Task requirements –
Give the records again in full, exactly as written.

(Records drawn from a dataset)
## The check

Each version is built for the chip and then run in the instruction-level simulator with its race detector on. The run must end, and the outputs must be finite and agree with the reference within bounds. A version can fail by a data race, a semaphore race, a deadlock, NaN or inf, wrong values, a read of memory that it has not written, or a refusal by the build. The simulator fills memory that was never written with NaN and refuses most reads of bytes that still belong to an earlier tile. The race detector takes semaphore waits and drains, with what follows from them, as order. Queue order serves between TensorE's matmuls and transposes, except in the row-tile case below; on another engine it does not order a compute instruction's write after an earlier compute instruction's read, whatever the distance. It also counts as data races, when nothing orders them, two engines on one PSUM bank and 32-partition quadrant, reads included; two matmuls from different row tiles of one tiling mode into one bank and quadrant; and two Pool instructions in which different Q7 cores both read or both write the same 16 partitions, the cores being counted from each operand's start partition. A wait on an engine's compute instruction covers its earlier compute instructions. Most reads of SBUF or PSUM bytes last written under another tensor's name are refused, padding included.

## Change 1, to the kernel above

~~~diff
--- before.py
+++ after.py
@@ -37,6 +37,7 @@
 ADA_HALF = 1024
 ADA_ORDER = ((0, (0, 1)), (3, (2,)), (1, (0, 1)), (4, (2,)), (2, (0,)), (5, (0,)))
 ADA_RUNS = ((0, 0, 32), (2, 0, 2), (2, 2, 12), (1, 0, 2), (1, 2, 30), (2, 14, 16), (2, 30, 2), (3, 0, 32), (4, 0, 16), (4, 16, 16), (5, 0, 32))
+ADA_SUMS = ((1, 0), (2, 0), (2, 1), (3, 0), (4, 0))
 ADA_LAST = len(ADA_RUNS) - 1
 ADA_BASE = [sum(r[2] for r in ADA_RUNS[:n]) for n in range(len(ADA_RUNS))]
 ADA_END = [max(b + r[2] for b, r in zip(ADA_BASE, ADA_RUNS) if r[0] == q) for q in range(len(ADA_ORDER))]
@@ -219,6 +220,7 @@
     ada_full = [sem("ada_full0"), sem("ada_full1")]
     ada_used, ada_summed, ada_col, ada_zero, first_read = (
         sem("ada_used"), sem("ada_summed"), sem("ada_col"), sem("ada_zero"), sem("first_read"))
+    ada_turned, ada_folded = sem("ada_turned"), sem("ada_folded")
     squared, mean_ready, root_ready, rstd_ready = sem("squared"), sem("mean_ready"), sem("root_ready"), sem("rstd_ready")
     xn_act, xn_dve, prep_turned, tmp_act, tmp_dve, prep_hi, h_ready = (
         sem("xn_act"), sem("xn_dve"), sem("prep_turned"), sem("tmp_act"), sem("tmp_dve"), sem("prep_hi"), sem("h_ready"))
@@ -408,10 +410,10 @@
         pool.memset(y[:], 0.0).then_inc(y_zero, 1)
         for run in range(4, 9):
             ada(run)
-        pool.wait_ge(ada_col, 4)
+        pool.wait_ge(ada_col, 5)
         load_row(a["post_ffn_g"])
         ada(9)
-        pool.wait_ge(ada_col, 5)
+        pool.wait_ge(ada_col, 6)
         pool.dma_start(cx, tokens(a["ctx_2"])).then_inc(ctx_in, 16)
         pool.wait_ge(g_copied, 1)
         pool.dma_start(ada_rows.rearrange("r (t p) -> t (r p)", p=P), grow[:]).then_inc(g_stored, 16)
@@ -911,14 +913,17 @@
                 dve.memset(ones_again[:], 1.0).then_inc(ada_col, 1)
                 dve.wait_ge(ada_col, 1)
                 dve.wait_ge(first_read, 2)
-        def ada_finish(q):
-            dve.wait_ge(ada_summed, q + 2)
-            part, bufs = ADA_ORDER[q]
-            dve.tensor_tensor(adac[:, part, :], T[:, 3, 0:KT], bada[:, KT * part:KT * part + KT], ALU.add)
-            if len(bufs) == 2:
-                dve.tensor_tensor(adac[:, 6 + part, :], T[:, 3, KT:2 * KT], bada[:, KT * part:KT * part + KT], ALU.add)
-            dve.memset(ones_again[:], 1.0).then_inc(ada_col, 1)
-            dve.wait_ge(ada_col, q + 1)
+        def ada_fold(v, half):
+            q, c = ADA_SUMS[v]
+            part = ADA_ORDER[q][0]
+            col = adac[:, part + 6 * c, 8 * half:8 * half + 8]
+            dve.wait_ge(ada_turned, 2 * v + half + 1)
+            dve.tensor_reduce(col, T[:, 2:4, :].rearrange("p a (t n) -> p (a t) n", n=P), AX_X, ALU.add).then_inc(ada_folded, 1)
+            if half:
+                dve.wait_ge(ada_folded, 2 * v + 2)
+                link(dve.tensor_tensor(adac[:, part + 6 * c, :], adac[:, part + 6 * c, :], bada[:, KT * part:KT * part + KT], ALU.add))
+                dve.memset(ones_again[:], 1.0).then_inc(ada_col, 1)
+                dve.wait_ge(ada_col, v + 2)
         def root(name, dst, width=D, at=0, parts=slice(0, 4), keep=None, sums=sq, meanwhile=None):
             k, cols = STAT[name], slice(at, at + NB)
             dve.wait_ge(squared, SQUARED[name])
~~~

Answer below –
## The check

Each version is built for the chip and then run in the instruction-level simulator with its race detector on. The run must end, and the outputs must be finite and agree with the reference within bounds. A version can fail by a data race, a semaphore race, a deadlock, NaN or inf, wrong values, a read of memory that it has not written, or a refusal by the build. The simulator fills memory that was never written with NaN and refuses most reads of bytes that still belong to an earlier tile. The race detector takes semaphore waits and drains, with what follows from them, as order. Queue order serves between TensorE's matmuls and transposes, except in the row-tile case below; on another engine it does not order a compute instruction's write after an earlier compute instruction's read, whatever the distance. It also counts as data races, when nothing orders them, two engines on one PSUM bank and 32-partition quadrant, reads included; two matmuls from different row tiles of one tiling mode into one bank and quadrant; and two Pool instructions in which different Q7 cores both read or both write the same 16 partitions, the cores being counted from each operand's start partition. A wait on an engine's compute instruction covers its earlier compute instructions. Most reads of SBUF or PSUM bytes last written under another tensor's name are refused, padding included.

## Change 1, to the kernel above

~~~diff
--- before.py
+++ after.py
@@ -37,6 +37,7 @@
 ADA_HALF = 1024
 ADA_ORDER = ((0, (0, 1)), (3, (2,)), (1, (0, 1)), (4, (2,)), (2, (0,)), (5, (0,)))
 ADA_RUNS = ((0, 0, 32), (2, 0, 2), (2, 2, 12), (1, 0, 2), (1, 2, 30), (2, 14, 16), (2, 30, 2), (3, 0, 32), (4, 0, 16), (4, 16, 16), (5, 0, 32))
+ADA_SUMS = ((1, 0), (2, 0), (2, 1), (3, 0), (4, 0))
 ADA_LAST = len(ADA_RUNS) - 1
 ADA_BASE = [sum(r[2] for r in ADA_RUNS[:n]) for n in range(len(ADA_RUNS))]
 ADA_END = [max(b + r[2] for b, r in zip(ADA_BASE, ADA_RUNS) if r[0] == q) for q in range(len(ADA_ORDER))]
@@ -219,6 +220,7 @@
     ada_full = [sem("ada_full0"), sem("ada_full1")]
     ada_used, ada_summed, ada_col, ada_zero, first_read = (
         sem("ada_used"), sem("ada_summed"), sem("ada_col"), sem("ada_zero"), sem("first_read"))
+    ada_turned, ada_folded = sem("ada_turned"), sem("ada_folded")
     squared, mean_ready, root_ready, rstd_ready = sem("squared"), sem("mean_ready"), sem("root_ready"), sem("rstd_ready")
     xn_act, xn_dve, prep_turned, tmp_act, tmp_dve, prep_hi, h_ready = (
         sem("xn_act"), sem("xn_dve"), sem("prep_turned"), sem("tmp_act"), sem("tmp_dve"), sem("prep_hi"), sem("h_ready"))
@@ -408,10 +410,10 @@
         pool.memset(y[:], 0.0).then_inc(y_zero, 1)
         for run in range(4, 9):
             ada(run)
-        pool.wait_ge(ada_col, 4)
+        pool.wait_ge(ada_col, 5)
         load_row(a["post_ffn_g"])
         ada(9)
-        pool.wait_ge(ada_col, 5)
+        pool.wait_ge(ada_col, 6)
         pool.dma_start(cx, tokens(a["ctx_2"])).then_inc(ctx_in, 16)
         pool.wait_ge(g_copied, 1)
         pool.dma_start(ada_rows.rearrange("r (t p) -> t (r p)", p=P), grow[:]).then_inc(g_stored, 16)
@@ -911,14 +913,17 @@
                 dve.memset(ones_again[:], 1.0).then_inc(ada_col, 1)
                 dve.wait_ge(ada_col, 1)
                 dve.wait_ge(first_read, 2)
-        def ada_finish(q):
-            dve.wait_ge(ada_summed, q + 2)
-            part, bufs = ADA_ORDER[q]
-            dve.tensor_tensor(adac[:, part, :], T[:, 3, 0:KT], bada[:, KT * part:KT * part + KT], ALU.add)
-            if len(bufs) == 2:
-                dve.tensor_tensor(adac[:, 6 + part, :], T[:, 3, KT:2 * KT], bada[:, KT * part:KT * part + KT], ALU.add)
-            dve.memset(ones_again[:], 1.0).then_inc(ada_col, 1)
-            dve.wait_ge(ada_col, q + 1)
+        def ada_fold(v, half):
+            q, c = ADA_SUMS[v]
+            part = ADA_ORDER[q][0]
+            col = adac[:, part + 6 * c, 8 * half:8 * half + 8]
+            dve.wait_ge(ada_turned, 2 * v + half + 1)
+            dve.tensor_reduce(col, T[:, 2:4, :].rearrange("p a (t n) -> p (a t) n", n=P), AX_X, ALU.add).then_inc(ada_folded, 1)
+            if half:
+                dve.wait_ge(ada_folded, 2 * v + 2)
+                link(dve.tensor_tensor(adac[:, part + 6 * c, :], adac[:, part + 6 * c, :], bada[:, KT * part:KT * part + KT], ALU.add))
+                dve.memset(ones_again[:], 1.0).then_inc(ada_col, 1)
+                dve.wait_ge(ada_col, v + 2)
         def root(name, dst, width=D, at=0, parts=slice(0, 4), keep=None, sums=sq, meanwhile=None):
             k, cols = STAT[name], slice(at, at + NB)
             dve.wait_ge(squared, SQUARED[name])
~~~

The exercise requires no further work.